Data shown:
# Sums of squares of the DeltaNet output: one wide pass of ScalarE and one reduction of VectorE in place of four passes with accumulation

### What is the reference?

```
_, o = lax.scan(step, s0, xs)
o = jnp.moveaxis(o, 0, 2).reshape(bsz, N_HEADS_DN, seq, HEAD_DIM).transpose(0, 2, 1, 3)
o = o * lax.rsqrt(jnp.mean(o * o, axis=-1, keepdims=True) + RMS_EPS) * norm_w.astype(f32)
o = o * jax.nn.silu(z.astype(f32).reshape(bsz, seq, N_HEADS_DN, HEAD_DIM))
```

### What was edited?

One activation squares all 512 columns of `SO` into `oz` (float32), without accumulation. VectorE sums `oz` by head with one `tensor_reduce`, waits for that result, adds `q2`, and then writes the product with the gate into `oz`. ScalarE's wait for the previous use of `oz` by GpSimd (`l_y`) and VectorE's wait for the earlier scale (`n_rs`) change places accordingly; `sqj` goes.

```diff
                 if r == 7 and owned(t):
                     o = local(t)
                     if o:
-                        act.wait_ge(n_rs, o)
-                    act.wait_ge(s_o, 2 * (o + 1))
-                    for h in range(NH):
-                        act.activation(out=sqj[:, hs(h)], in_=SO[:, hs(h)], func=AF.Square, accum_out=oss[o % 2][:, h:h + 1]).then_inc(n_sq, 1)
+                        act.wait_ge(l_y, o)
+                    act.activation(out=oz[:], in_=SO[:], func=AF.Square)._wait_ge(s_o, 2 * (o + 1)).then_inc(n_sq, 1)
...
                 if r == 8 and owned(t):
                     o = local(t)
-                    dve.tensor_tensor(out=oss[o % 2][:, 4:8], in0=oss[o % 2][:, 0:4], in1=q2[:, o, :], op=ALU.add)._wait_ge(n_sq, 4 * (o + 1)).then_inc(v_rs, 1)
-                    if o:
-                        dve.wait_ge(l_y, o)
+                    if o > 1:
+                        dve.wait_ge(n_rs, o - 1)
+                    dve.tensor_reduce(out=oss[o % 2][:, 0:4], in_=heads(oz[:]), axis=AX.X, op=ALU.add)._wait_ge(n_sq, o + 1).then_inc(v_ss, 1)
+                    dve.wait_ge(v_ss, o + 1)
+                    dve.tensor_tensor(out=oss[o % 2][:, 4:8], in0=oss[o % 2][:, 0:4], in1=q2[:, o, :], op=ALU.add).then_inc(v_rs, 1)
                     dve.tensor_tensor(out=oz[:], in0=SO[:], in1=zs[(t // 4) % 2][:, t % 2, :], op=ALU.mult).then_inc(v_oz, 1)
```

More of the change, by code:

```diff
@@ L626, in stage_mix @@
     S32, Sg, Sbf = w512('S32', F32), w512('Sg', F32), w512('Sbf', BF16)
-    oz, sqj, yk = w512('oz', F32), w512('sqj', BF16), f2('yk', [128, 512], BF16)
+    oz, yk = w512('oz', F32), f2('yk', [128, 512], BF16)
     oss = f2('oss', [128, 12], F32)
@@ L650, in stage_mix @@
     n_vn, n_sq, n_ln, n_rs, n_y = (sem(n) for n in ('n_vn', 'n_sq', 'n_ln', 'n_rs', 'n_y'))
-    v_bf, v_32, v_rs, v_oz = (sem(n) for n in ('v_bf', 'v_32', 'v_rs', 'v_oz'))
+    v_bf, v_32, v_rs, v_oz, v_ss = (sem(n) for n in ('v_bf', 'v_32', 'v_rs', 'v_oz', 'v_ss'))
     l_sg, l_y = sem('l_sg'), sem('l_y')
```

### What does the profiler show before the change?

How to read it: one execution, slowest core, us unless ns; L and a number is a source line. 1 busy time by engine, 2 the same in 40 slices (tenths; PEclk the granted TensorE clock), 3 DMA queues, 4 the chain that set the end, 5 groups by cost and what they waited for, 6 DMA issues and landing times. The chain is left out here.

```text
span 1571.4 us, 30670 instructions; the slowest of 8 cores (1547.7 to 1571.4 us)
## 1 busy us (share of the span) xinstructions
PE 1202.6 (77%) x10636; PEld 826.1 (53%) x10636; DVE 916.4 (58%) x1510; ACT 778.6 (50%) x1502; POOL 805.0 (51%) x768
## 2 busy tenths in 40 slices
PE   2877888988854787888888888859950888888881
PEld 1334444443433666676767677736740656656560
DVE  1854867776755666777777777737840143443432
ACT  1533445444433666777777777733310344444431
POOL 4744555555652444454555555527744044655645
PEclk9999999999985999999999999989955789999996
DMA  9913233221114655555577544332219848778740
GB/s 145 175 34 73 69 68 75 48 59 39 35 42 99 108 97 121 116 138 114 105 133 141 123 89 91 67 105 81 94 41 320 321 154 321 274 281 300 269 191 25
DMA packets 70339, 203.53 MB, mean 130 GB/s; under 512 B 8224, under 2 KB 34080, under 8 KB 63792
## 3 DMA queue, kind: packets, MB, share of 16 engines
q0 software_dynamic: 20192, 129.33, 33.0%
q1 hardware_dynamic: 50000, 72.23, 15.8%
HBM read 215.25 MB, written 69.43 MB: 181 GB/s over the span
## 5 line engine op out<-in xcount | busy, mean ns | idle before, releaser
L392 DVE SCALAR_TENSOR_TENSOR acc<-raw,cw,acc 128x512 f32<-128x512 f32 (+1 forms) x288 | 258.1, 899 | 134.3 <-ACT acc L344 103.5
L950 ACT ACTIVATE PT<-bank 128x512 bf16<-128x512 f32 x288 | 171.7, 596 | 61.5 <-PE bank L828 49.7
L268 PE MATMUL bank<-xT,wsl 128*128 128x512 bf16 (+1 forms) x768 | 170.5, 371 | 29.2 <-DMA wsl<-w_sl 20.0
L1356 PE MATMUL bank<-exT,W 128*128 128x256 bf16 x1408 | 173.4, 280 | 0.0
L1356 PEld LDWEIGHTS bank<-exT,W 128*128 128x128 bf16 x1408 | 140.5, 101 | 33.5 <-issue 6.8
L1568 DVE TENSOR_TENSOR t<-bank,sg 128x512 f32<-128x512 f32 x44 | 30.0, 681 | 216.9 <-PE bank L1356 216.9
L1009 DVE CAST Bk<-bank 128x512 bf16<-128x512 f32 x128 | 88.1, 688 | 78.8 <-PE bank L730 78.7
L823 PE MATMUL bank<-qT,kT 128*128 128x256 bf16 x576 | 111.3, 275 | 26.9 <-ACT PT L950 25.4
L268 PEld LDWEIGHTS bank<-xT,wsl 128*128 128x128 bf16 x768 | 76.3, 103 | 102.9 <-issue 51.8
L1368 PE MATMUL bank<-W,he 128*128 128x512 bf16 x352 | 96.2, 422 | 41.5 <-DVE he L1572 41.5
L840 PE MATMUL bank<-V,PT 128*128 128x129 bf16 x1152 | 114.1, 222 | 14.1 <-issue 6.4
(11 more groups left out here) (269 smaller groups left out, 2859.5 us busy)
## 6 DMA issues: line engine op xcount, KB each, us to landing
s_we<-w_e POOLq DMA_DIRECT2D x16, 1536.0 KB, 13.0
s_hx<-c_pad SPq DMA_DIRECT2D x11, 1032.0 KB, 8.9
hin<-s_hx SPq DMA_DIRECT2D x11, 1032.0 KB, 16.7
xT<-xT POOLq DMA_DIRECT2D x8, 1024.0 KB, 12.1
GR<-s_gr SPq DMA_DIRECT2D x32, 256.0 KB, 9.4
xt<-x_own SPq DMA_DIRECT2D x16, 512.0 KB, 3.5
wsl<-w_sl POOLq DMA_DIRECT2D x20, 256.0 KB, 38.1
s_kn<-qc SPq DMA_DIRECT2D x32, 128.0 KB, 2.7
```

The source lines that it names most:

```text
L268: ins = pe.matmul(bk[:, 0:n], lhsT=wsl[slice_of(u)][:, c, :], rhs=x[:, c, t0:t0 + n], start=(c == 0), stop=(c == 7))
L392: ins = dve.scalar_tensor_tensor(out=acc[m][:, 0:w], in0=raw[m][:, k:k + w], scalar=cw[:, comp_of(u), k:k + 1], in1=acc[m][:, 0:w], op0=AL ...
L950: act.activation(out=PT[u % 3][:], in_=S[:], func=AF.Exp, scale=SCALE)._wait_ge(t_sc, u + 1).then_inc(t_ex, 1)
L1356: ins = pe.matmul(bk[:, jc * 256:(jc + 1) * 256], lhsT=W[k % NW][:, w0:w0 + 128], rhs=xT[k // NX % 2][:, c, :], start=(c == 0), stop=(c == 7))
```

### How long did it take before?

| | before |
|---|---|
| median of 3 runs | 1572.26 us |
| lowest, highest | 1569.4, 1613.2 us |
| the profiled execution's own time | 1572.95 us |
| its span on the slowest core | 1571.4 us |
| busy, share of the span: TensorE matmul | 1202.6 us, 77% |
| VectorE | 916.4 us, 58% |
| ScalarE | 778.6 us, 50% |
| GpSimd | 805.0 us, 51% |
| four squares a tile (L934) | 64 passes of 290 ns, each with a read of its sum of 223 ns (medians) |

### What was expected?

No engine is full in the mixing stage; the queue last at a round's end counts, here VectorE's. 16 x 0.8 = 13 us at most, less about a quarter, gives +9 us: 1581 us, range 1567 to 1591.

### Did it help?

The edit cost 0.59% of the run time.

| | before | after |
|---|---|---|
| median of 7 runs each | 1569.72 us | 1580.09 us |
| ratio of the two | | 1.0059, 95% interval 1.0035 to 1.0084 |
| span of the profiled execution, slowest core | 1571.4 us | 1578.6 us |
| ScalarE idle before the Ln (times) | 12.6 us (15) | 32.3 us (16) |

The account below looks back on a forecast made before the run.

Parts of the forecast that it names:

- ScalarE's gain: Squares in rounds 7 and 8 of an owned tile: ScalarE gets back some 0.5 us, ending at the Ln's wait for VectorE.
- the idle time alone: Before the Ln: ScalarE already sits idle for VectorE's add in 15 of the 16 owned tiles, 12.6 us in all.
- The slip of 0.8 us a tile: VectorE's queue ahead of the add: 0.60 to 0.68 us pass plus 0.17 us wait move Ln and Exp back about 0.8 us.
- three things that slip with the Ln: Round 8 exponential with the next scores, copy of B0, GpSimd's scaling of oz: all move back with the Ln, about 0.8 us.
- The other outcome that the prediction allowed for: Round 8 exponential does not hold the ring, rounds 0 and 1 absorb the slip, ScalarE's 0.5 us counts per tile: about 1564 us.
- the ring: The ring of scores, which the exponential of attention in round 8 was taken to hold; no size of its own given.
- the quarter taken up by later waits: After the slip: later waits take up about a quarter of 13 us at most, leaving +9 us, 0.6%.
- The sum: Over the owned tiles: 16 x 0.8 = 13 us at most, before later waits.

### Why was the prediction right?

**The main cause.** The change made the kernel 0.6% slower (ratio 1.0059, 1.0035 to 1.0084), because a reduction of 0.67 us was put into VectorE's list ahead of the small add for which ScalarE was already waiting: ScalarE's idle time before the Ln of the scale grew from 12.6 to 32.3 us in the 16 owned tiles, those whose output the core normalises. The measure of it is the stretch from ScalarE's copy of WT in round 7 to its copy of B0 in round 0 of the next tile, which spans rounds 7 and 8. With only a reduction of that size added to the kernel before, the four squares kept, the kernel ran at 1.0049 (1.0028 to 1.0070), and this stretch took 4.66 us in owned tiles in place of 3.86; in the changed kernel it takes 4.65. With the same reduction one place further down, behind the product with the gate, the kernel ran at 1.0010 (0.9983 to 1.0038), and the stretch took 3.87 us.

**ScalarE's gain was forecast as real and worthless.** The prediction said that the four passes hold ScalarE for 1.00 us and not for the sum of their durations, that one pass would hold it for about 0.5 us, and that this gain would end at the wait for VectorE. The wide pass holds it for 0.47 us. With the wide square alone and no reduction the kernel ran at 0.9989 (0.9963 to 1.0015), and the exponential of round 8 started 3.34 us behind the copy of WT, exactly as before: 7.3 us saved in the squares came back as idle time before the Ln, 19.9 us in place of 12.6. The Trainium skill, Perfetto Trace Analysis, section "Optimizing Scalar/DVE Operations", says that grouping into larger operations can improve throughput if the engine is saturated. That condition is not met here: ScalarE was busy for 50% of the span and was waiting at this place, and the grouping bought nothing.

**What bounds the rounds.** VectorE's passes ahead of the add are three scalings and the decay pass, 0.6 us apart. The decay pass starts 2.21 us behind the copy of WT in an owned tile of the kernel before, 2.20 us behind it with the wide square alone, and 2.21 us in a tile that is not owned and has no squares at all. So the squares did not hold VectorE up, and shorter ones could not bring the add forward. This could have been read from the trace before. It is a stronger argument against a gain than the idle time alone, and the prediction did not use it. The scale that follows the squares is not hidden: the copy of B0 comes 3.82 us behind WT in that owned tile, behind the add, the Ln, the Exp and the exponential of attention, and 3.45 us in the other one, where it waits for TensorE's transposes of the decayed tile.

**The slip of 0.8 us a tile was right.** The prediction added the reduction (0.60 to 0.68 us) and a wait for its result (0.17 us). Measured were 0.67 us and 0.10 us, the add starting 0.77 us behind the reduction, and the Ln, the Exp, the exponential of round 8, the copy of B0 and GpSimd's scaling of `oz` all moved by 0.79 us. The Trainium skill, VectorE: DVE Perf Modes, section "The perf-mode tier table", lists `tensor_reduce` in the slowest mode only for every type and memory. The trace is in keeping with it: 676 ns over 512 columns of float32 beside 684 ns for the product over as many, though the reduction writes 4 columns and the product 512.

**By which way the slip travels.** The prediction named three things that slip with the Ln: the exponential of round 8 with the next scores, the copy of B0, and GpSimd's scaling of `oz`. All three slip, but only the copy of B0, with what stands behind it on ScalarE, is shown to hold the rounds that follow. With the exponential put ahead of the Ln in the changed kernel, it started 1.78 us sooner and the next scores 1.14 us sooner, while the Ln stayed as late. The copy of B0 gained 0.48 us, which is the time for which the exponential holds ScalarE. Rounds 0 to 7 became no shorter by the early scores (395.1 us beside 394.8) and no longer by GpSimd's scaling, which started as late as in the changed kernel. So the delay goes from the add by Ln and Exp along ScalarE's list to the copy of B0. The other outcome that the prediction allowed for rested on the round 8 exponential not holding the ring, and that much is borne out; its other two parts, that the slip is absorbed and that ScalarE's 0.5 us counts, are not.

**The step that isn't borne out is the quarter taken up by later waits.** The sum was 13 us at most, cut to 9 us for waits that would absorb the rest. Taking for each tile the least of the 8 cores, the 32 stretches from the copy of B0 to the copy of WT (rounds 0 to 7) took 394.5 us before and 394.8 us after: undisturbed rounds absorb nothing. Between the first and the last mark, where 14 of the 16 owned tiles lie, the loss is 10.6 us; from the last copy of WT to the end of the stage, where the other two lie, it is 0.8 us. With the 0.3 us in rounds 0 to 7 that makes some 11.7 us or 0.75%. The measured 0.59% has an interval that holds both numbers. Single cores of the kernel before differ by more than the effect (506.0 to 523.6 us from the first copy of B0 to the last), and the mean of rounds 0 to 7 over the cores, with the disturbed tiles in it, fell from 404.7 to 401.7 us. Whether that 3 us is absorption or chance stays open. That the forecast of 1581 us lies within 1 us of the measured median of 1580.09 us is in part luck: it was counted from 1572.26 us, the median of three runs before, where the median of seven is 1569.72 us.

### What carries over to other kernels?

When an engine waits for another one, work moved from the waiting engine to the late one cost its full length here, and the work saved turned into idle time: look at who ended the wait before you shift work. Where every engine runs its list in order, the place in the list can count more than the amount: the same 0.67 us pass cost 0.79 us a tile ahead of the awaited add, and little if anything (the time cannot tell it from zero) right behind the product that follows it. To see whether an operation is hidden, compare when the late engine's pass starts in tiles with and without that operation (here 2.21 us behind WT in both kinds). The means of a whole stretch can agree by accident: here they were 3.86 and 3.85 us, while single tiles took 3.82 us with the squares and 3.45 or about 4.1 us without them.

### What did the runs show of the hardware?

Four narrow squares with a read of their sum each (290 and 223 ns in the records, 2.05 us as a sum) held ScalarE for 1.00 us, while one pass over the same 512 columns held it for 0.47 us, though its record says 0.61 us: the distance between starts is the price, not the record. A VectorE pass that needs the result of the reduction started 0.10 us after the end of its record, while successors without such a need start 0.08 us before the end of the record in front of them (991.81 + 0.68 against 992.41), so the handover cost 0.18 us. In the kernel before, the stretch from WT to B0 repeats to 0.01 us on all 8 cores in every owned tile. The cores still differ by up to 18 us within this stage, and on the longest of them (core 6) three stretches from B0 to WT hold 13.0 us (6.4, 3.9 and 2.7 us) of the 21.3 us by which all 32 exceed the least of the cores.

Work request: Wherever the string "execution" shows up in the material, copy the line that holds it.

Result for this exercise:
How to read it: one execution, slowest core, us unless ns; L and a number is a source line. 1 busy time by engine, 2 the same in 40 slices (tenths; PEclk the granted TensorE clock), 3 DMA queues, 4 the chain that set the end, 5 groups by cost and what they waited for, 6 DMA issues and landing times. The chain is left out here.
| the profiled execution's own time | 1572.95 us |
| span of the profiled execution, slowest core | 1571.4 us | 1578.6 us |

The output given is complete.